> WHAT IS BEING ASKED
Reproduce every record below, character by character.

> TASK MATERIAL
■ ■ ■ ■

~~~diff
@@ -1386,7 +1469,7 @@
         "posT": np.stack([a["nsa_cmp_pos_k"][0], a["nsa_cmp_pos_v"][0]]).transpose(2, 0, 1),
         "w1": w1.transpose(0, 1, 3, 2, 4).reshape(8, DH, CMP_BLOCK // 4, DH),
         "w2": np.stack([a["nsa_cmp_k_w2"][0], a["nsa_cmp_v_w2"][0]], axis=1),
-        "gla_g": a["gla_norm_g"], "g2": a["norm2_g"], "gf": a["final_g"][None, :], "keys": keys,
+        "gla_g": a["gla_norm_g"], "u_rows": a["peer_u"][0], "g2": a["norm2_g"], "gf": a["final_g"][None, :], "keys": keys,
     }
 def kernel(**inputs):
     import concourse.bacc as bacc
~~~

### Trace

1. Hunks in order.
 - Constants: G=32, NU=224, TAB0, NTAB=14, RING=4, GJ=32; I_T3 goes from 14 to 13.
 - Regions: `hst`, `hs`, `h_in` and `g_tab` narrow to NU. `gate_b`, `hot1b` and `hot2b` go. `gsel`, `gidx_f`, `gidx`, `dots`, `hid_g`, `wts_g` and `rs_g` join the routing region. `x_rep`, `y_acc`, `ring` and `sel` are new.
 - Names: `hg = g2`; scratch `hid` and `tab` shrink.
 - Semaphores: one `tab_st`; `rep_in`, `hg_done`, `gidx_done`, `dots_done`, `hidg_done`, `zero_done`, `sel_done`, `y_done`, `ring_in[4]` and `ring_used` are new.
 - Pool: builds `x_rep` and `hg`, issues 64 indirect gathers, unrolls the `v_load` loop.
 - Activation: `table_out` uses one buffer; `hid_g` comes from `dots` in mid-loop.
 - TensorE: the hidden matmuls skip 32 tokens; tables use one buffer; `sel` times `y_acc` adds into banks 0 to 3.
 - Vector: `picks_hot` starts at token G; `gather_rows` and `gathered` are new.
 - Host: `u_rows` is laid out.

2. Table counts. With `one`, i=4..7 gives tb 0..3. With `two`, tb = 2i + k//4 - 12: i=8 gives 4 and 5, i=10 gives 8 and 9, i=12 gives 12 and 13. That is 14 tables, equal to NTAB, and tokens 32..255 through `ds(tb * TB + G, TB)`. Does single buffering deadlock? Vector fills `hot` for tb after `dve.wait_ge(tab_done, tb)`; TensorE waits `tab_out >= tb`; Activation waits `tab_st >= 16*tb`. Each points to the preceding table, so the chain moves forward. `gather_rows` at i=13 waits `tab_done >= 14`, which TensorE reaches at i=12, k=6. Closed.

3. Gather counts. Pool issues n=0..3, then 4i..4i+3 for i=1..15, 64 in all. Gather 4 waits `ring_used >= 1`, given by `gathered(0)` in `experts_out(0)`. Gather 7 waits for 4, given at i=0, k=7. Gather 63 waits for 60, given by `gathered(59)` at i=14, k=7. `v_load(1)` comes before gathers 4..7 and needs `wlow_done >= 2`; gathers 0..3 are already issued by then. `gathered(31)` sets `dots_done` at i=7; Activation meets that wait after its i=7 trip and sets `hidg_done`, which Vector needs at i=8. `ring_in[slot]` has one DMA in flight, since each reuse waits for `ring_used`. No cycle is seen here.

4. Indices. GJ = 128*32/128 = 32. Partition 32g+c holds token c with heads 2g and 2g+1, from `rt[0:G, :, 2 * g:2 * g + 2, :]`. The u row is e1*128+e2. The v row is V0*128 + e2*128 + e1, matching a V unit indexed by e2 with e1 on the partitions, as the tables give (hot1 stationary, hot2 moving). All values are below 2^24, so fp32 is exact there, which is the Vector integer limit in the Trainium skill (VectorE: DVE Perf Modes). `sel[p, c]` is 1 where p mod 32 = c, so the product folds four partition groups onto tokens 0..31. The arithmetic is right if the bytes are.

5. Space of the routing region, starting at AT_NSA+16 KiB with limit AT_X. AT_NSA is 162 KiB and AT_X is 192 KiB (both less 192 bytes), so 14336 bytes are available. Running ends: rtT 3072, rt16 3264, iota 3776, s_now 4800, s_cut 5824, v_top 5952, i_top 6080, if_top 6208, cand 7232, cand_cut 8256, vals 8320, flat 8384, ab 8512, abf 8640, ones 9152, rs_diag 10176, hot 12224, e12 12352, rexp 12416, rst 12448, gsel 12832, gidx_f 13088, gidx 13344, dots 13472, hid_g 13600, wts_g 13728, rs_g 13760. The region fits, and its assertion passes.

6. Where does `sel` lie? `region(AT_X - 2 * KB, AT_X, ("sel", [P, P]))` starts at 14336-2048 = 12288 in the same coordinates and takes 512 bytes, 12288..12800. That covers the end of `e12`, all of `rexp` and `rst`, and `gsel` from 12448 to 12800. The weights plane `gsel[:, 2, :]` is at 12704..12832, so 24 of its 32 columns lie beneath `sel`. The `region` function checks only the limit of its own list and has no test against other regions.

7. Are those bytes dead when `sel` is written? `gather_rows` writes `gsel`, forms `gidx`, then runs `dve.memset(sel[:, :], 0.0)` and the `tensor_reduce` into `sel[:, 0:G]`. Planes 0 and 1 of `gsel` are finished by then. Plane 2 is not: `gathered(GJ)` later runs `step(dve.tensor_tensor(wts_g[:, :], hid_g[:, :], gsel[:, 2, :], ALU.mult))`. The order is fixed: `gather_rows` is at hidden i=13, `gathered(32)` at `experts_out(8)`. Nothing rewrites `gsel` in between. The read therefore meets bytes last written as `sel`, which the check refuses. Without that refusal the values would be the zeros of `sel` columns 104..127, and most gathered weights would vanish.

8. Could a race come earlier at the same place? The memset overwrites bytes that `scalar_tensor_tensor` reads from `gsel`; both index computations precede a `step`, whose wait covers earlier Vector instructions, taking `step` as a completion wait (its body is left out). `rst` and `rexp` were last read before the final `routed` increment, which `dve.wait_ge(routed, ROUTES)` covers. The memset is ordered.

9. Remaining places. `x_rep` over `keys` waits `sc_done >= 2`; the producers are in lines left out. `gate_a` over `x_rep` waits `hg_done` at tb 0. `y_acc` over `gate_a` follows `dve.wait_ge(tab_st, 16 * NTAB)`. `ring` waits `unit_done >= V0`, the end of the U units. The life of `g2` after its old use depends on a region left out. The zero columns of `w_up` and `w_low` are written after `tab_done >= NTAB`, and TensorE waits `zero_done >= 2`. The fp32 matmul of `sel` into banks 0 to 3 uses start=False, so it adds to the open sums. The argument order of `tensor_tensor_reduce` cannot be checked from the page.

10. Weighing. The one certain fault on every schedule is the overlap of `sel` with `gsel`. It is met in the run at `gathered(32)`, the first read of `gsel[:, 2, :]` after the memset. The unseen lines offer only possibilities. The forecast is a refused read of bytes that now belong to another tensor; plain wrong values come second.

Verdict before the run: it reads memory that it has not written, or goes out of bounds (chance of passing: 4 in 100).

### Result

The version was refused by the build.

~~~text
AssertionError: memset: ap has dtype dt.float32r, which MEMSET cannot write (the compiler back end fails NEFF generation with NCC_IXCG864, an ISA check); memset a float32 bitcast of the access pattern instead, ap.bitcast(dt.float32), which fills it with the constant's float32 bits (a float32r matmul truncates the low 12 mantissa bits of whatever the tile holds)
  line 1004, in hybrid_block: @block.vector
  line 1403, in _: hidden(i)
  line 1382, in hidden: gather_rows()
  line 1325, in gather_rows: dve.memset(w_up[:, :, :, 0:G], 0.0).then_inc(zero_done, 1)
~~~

■ ■ ■ ■

> SOLUTION
~~~diff
@@ -1386,7 +1469,7 @@
         "posT": np.stack([a["nsa_cmp_pos_k"][0], a["nsa_cmp_pos_v"][0]]).transpose(2, 0, 1),
         "w1": w1.transpose(0, 1, 3, 2, 4).reshape(8, DH, CMP_BLOCK // 4, DH),
         "w2": np.stack([a["nsa_cmp_k_w2"][0], a["nsa_cmp_v_w2"][0]], axis=1),
-        "gla_g": a["gla_norm_g"], "g2": a["norm2_g"], "gf": a["final_g"][None, :], "keys": keys,
+        "gla_g": a["gla_norm_g"], "u_rows": a["peer_u"][0], "g2": a["norm2_g"], "gf": a["final_g"][None, :], "keys": keys,
     }
 def kernel(**inputs):
     import concourse.bacc as bacc
~~~

### Trace

1. Hunks in order.
 - Constants: G=32, NU=224, TAB0, NTAB=14, RING=4, GJ=32; I_T3 goes from 14 to 13.
 - Regions: `hst`, `hs`, `h_in` and `g_tab` narrow to NU. `gate_b`, `hot1b` and `hot2b` go. `gsel`, `gidx_f`, `gidx`, `dots`, `hid_g`, `wts_g` and `rs_g` join the routing region. `x_rep`, `y_acc`, `ring` and `sel` are new.
 - Names: `hg = g2`; scratch `hid` and `tab` shrink.
 - Semaphores: one `tab_st`; `rep_in`, `hg_done`, `gidx_done`, `dots_done`, `hidg_done`, `zero_done`, `sel_done`, `y_done`, `ring_in[4]` and `ring_used` are new.
 - Pool: builds `x_rep` and `hg`, issues 64 indirect gathers, unrolls the `v_load` loop.
 - Activation: `table_out` uses one buffer; `hid_g` comes from `dots` in mid-loop.
 - TensorE: the hidden matmuls skip 32 tokens; tables use one buffer; `sel` times `y_acc` adds into banks 0 to 3.
 - Vector: `picks_hot` starts at token G; `gather_rows` and `gathered` are new.
 - Host: `u_rows` is laid out.

2. Table counts. With `one`, i=4..7 gives tb 0..3. With `two`, tb = 2i + k//4 - 12: i=8 gives 4 and 5, i=10 gives 8 and 9, i=12 gives 12 and 13. That is 14 tables, equal to NTAB, and tokens 32..255 through `ds(tb * TB + G, TB)`. Does single buffering deadlock? Vector fills `hot` for tb after `dve.wait_ge(tab_done, tb)`; TensorE waits `tab_out >= tb`; Activation waits `tab_st >= 16*tb`. Each points to the preceding table, so the chain moves forward. `gather_rows` at i=13 waits `tab_done >= 14`, which TensorE reaches at i=12, k=6. Closed.

3. Gather counts. Pool issues n=0..3, then 4i..4i+3 for i=1..15, 64 in all. Gather 4 waits `ring_used >= 1`, given by `gathered(0)` in `experts_out(0)`. Gather 7 waits for 4, given at i=0, k=7. Gather 63 waits for 60, given by `gathered(59)` at i=14, k=7. `v_load(1)` comes before gathers 4..7 and needs `wlow_done >= 2`; gathers 0..3 are already issued by then. `gathered(31)` sets `dots_done` at i=7; Activation meets that wait after its i=7 trip and sets `hidg_done`, which Vector needs at i=8. `ring_in[slot]` has one DMA in flight, since each reuse waits for `ring_used`. No cycle is seen here.

4. Indices. GJ = 128*32/128 = 32. Partition 32g+c holds token c with heads 2g and 2g+1, from `rt[0:G, :, 2 * g:2 * g + 2, :]`. The u row is e1*128+e2. The v row is V0*128 + e2*128 + e1, matching a V unit indexed by e2 with e1 on the partitions, as the tables give (hot1 stationary, hot2 moving). All values are below 2^24, so fp32 is exact there, which is the Vector integer limit in the Trainium skill (VectorE: DVE Perf Modes). `sel[p, c]` is 1 where p mod 32 = c, so the product folds four partition groups onto tokens 0..31. The arithmetic is right if the bytes are.

5. Space of the routing region, starting at AT_NSA+16 KiB with limit AT_X. AT_NSA is 162 KiB and AT_X is 192 KiB (both less 192 bytes), so 14336 bytes are available. Running ends: rtT 3072, rt16 3264, iota 3776, s_now 4800, s_cut 5824, v_top 5952, i_top 6080, if_top 6208, cand 7232, cand_cut 8256, vals 8320, flat 8384, ab 8512, abf 8640, ones 9152, rs_diag 10176, hot 12224, e12 12352, rexp 12416, rst 12448, gsel 12832, gidx_f 13088, gidx 13344, dots 13472, hid_g 13600, wts_g 13728, rs_g 13760. The region fits, and its assertion passes.

6. Where does `sel` lie? `region(AT_X - 2 * KB, AT_X, ("sel", [P, P]))` starts at 14336-2048 = 12288 in the same coordinates and takes 512 bytes, 12288..12800. That covers the end of `e12`, all of `rexp` and `rst`, and `gsel` from 12448 to 12800. The weights plane `gsel[:, 2, :]` is at 12704..12832, so 24 of its 32 columns lie beneath `sel`. The `region` function checks only the limit of its own list and has no test against other regions.

7. Are those bytes dead when `sel` is written? `gather_rows` writes `gsel`, forms `gidx`, then runs `dve.memset(sel[:, :], 0.0)` and the `tensor_reduce` into `sel[:, 0:G]`. Planes 0 and 1 of `gsel` are finished by then. Plane 2 is not: `gathered(GJ)` later runs `step(dve.tensor_tensor(wts_g[:, :], hid_g[:, :], gsel[:, 2, :], ALU.mult))`. The order is fixed: `gather_rows` is at hidden i=13, `gathered(32)` at `experts_out(8)`. Nothing rewrites `gsel` in between. The read therefore meets bytes last written as `sel`, which the check refuses. Without that refusal the values would be the zeros of `sel` columns 104..127, and most gathered weights would vanish.

8. Could a race come earlier at the same place? The memset overwrites bytes that `scalar_tensor_tensor` reads from `gsel`; both index computations precede a `step`, whose wait covers earlier Vector instructions, taking `step` as a completion wait (its body is left out). `rst` and `rexp` were last read before the final `routed` increment, which `dve.wait_ge(routed, ROUTES)` covers. The memset is ordered.

9. Remaining places. `x_rep` over `keys` waits `sc_done >= 2`; the producers are in lines left out. `gate_a` over `x_rep` waits `hg_done` at tb 0. `y_acc` over `gate_a` follows `dve.wait_ge(tab_st, 16 * NTAB)`. `ring` waits `unit_done >= V0`, the end of the U units. The life of `g2` after its old use depends on a region left out. The zero columns of `w_up` and `w_low` are written after `tab_done >= NTAB`, and TensorE waits `zero_done >= 2`. The fp32 matmul of `sel` into banks 0 to 3 uses start=False, so it adds to the open sums. The argument order of `tensor_tensor_reduce` cannot be checked from the page.

10. Weighing. The one certain fault on every schedule is the overlap of `sel` with `gsel`. It is met in the run at `gathered(32)`, the first read of `gsel[:, 2, :]` after the memset. The unseen lines offer only possibilities. The forecast is a refused read of bytes that now belong to another tensor; plain wrong values come second.

Verdict before the run: it reads memory that it has not written, or goes out of bounds (chance of passing: 4 in 100).

### Result

The version was refused by the build.

~~~text
AssertionError: memset: ap has dtype dt.float32r, which MEMSET cannot write (the compiler back end fails NEFF generation with NCC_IXCG864, an ISA check); memset a float32 bitcast of the access pattern instead, ap.bitcast(dt.float32), which fills it with the constant's float32 bits (a float32r matmul truncates the low 12 mantissa bits of whatever the tile holds)
  line 1004, in hybrid_block: @block.vector
  line 1403, in _: hidden(i)
  line 1382, in hidden: gather_rows()
  line 1325, in gather_rows: dve.memset(w_up[:, :, :, 0:G], 0.0).then_inc(zero_done, 1)
~~~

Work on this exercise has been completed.